### Recorded information

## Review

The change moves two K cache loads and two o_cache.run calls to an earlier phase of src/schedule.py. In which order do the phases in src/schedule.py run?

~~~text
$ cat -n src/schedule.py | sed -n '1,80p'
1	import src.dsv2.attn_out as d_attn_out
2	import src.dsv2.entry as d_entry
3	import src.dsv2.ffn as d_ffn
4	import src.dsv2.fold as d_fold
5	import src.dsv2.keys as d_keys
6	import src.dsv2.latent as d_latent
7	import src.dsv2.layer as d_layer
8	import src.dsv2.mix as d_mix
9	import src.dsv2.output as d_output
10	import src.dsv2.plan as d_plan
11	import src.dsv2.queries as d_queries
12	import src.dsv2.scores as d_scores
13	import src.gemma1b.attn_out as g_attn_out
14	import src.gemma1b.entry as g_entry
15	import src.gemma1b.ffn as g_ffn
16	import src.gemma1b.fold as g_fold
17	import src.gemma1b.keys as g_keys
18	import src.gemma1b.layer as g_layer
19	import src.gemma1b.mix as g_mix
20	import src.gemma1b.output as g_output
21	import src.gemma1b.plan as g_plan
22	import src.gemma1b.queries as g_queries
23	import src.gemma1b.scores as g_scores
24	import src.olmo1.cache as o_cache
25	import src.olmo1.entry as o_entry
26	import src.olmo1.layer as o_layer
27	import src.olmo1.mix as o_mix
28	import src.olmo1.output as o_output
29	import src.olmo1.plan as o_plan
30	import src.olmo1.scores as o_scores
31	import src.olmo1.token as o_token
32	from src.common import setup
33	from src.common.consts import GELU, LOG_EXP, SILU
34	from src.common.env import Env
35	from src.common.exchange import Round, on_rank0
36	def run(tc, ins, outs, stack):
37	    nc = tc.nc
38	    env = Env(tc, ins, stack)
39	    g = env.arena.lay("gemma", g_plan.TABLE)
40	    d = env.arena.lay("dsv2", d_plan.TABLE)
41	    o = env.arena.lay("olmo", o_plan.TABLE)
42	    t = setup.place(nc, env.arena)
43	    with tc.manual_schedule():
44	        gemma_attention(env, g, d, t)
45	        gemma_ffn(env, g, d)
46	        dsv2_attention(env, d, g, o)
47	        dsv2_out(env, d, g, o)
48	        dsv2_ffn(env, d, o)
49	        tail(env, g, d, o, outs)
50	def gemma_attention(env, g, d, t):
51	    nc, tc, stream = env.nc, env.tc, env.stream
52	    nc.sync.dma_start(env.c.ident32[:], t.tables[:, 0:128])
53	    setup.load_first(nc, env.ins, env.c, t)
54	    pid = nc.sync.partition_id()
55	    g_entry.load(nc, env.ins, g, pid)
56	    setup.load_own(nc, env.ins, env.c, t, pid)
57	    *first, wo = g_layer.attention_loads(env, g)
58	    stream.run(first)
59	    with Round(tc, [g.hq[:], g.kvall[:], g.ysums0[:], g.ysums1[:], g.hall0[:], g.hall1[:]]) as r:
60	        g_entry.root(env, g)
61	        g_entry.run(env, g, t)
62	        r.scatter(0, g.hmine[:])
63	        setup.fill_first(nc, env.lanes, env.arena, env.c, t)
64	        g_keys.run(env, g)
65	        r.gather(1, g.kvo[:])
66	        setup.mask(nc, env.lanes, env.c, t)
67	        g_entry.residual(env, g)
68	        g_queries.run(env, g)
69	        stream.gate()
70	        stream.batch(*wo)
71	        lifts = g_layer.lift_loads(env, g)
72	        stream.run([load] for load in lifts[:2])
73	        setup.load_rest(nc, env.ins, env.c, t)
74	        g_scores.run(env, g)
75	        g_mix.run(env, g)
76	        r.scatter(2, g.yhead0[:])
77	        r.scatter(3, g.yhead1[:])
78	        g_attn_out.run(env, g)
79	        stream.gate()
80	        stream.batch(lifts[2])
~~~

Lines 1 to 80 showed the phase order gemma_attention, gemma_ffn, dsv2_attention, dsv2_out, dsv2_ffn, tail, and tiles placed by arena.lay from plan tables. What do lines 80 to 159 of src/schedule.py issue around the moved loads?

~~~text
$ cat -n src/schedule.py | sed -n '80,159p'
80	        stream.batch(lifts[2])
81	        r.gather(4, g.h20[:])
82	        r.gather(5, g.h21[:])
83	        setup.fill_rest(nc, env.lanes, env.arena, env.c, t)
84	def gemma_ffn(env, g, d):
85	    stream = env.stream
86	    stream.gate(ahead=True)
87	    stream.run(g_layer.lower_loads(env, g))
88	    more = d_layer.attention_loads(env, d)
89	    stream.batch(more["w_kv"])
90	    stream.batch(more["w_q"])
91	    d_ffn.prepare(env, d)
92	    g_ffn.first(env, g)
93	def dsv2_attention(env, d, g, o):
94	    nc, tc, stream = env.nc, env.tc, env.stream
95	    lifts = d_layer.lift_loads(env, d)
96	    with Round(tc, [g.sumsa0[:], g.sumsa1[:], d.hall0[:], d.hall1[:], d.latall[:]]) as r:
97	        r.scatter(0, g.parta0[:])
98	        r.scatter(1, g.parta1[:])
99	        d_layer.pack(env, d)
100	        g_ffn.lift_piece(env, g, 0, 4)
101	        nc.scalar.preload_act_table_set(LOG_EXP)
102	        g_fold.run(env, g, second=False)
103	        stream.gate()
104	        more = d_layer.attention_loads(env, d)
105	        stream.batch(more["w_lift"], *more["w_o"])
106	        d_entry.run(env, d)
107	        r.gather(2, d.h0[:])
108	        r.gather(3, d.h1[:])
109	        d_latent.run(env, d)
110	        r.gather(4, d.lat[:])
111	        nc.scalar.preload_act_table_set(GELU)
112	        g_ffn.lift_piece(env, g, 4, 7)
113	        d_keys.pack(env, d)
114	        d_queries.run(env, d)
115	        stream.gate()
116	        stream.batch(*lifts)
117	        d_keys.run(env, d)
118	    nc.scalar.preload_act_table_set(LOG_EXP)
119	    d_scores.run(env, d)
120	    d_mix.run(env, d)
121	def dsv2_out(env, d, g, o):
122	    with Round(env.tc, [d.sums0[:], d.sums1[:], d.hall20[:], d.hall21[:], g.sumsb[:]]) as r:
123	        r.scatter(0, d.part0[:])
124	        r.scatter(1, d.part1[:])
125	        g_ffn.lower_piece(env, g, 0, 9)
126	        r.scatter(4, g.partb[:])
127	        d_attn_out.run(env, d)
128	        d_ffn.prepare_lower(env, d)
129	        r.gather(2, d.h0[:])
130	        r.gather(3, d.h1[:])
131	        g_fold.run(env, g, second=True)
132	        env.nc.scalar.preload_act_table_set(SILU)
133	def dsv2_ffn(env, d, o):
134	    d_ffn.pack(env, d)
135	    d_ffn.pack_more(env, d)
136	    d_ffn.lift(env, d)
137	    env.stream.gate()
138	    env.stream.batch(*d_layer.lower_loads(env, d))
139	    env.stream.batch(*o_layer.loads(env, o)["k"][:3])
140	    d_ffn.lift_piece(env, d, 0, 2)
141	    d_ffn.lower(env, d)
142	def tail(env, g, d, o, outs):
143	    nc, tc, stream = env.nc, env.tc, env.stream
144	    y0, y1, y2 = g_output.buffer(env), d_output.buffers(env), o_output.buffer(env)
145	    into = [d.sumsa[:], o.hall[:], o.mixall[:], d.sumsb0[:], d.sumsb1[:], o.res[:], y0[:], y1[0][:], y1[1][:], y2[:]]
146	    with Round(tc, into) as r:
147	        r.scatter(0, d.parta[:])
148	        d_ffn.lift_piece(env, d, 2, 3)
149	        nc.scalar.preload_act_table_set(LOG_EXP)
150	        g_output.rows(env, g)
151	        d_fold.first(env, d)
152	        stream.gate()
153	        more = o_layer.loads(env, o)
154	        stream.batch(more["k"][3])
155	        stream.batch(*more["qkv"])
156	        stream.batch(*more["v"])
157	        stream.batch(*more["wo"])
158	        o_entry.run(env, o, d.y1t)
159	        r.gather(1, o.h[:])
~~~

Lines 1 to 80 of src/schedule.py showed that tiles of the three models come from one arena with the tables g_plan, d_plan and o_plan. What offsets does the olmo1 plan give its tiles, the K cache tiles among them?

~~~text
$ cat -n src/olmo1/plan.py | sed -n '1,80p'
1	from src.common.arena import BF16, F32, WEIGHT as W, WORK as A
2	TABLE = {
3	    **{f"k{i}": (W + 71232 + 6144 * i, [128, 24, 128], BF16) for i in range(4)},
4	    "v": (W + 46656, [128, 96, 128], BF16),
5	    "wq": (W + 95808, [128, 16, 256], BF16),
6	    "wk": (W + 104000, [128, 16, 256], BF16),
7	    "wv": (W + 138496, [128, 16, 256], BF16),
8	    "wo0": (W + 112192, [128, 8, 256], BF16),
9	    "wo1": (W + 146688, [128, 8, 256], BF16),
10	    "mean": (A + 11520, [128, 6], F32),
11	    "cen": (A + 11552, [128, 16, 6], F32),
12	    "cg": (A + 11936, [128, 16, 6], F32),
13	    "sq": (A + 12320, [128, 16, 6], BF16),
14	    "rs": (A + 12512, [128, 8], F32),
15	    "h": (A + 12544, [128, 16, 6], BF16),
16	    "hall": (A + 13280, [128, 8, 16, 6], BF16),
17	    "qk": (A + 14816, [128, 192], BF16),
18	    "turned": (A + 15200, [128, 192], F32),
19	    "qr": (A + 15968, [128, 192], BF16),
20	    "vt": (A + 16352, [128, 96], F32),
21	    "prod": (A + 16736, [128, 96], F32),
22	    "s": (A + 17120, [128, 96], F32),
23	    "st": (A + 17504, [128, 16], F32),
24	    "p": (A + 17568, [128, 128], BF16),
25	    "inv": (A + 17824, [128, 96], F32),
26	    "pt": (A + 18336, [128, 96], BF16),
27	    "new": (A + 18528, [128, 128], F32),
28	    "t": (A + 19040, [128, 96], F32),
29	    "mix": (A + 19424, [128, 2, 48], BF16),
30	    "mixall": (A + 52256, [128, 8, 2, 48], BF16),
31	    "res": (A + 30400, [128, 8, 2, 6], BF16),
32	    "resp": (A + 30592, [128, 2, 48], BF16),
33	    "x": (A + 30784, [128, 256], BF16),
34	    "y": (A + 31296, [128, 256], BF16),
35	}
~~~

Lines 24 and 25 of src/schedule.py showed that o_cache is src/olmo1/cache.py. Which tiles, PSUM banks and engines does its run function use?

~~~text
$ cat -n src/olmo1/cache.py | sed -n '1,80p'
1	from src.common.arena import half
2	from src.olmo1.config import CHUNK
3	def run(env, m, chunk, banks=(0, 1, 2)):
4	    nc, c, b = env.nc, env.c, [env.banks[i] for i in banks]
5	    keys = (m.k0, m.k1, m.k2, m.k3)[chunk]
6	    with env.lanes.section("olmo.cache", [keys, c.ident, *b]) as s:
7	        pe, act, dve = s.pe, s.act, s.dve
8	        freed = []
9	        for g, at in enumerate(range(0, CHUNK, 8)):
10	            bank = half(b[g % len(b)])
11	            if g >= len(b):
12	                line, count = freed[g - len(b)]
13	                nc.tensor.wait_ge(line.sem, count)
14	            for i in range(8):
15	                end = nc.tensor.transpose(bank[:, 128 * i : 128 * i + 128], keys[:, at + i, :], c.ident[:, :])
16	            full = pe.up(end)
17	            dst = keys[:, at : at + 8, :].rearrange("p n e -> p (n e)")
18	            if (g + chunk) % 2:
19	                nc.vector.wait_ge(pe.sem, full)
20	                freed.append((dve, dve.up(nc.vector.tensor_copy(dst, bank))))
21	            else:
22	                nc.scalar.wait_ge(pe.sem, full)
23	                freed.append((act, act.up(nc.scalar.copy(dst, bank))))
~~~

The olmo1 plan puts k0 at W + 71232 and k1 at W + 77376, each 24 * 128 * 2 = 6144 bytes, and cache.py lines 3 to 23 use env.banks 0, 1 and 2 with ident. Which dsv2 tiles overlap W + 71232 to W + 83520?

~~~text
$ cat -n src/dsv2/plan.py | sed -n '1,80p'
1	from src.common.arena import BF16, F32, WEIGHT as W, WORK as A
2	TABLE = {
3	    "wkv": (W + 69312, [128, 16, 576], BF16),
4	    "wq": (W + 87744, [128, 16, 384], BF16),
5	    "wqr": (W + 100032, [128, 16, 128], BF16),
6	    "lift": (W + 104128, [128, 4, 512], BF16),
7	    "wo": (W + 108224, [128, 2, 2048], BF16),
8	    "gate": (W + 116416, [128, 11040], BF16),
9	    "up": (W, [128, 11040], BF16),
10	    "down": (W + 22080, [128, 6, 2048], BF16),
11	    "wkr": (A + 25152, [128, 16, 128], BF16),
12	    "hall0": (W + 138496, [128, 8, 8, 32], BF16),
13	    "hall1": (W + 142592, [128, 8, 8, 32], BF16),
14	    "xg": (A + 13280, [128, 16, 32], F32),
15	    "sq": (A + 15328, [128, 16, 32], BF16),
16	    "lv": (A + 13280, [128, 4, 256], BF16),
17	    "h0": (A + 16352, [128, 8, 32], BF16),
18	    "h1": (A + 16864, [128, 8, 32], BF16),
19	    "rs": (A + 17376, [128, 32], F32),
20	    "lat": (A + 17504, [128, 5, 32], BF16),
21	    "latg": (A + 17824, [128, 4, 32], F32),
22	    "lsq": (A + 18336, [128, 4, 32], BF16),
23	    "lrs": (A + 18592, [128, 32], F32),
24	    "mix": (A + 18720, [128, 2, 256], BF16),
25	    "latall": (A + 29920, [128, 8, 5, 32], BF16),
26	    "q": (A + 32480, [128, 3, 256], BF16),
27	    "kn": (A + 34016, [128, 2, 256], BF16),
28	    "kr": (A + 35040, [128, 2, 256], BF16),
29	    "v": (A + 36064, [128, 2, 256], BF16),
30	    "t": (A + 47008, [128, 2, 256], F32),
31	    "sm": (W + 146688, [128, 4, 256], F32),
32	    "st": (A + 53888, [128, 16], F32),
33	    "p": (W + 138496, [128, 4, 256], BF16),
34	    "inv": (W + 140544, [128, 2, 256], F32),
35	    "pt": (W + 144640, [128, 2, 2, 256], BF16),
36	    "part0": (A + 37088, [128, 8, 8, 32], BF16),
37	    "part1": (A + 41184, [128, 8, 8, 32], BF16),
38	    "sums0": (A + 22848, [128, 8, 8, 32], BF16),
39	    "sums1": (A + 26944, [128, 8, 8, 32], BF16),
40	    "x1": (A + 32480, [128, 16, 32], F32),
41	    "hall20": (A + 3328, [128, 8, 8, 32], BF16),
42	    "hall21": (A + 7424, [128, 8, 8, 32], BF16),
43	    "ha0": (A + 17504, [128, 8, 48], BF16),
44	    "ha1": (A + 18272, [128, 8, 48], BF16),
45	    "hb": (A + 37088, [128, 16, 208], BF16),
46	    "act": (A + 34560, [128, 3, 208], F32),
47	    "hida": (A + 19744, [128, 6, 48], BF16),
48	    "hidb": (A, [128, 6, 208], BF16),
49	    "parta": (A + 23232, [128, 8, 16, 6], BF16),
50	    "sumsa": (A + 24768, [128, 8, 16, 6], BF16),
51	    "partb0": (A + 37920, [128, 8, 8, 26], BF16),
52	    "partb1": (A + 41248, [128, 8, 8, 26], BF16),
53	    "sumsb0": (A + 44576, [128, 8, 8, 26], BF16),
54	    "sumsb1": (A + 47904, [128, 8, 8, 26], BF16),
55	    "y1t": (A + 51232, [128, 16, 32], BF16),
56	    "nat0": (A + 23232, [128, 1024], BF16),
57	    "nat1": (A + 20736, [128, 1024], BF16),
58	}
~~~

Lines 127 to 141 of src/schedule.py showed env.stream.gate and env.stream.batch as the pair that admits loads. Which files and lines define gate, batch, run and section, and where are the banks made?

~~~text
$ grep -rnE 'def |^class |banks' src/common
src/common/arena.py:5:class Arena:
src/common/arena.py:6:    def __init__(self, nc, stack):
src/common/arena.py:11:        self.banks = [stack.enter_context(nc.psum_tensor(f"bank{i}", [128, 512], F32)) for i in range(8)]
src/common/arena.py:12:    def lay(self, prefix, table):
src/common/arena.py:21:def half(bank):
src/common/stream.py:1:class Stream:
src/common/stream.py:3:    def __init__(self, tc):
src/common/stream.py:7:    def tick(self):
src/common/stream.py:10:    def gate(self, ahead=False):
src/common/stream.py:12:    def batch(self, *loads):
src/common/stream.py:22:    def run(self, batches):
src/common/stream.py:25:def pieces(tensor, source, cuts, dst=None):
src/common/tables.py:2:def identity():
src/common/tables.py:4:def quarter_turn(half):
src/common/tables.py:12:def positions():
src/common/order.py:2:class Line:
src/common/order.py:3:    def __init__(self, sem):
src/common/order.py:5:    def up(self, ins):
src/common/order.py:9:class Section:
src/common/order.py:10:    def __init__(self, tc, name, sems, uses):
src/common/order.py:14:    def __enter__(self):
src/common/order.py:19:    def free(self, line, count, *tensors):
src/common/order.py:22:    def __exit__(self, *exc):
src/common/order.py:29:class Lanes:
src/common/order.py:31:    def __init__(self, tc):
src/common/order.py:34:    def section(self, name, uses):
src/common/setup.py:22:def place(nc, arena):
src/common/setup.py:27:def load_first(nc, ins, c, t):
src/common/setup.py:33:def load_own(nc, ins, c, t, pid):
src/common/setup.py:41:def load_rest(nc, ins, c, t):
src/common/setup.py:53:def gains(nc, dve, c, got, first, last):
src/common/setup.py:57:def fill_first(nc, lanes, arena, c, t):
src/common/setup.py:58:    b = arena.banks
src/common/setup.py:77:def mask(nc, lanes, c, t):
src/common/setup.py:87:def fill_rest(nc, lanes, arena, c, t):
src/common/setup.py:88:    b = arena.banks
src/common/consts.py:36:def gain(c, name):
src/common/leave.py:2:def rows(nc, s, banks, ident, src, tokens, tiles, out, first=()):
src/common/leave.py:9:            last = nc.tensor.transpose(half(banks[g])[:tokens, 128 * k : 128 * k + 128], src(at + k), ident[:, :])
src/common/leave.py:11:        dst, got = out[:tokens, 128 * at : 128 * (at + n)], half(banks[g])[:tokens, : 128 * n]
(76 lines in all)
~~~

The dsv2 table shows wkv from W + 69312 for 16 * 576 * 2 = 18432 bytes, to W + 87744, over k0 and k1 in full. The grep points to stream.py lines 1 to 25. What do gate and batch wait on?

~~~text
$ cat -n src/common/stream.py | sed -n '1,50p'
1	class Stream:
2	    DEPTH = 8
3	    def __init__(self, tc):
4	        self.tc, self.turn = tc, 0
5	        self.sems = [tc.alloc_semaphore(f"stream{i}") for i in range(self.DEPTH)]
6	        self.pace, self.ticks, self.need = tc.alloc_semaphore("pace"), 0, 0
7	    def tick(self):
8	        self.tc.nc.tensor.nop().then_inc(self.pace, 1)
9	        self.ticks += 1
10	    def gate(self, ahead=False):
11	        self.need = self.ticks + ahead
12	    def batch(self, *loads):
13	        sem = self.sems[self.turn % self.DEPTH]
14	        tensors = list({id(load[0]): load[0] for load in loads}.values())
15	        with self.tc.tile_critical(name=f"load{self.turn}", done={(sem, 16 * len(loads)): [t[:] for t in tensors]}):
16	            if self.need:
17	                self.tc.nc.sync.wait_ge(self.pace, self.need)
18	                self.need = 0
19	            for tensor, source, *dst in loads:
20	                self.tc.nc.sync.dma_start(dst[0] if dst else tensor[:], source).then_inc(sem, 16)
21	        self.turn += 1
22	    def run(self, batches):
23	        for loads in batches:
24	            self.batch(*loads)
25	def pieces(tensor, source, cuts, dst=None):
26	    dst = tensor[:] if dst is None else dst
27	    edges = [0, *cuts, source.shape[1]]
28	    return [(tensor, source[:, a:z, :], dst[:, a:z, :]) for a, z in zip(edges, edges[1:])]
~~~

######

## Task requirements
Every line above that holds the string "SILU" should be copied out.

## Exercise result
33	from src.common.consts import GELU, LOG_EXP, SILU
132	        env.nc.scalar.preload_act_table_set(SILU)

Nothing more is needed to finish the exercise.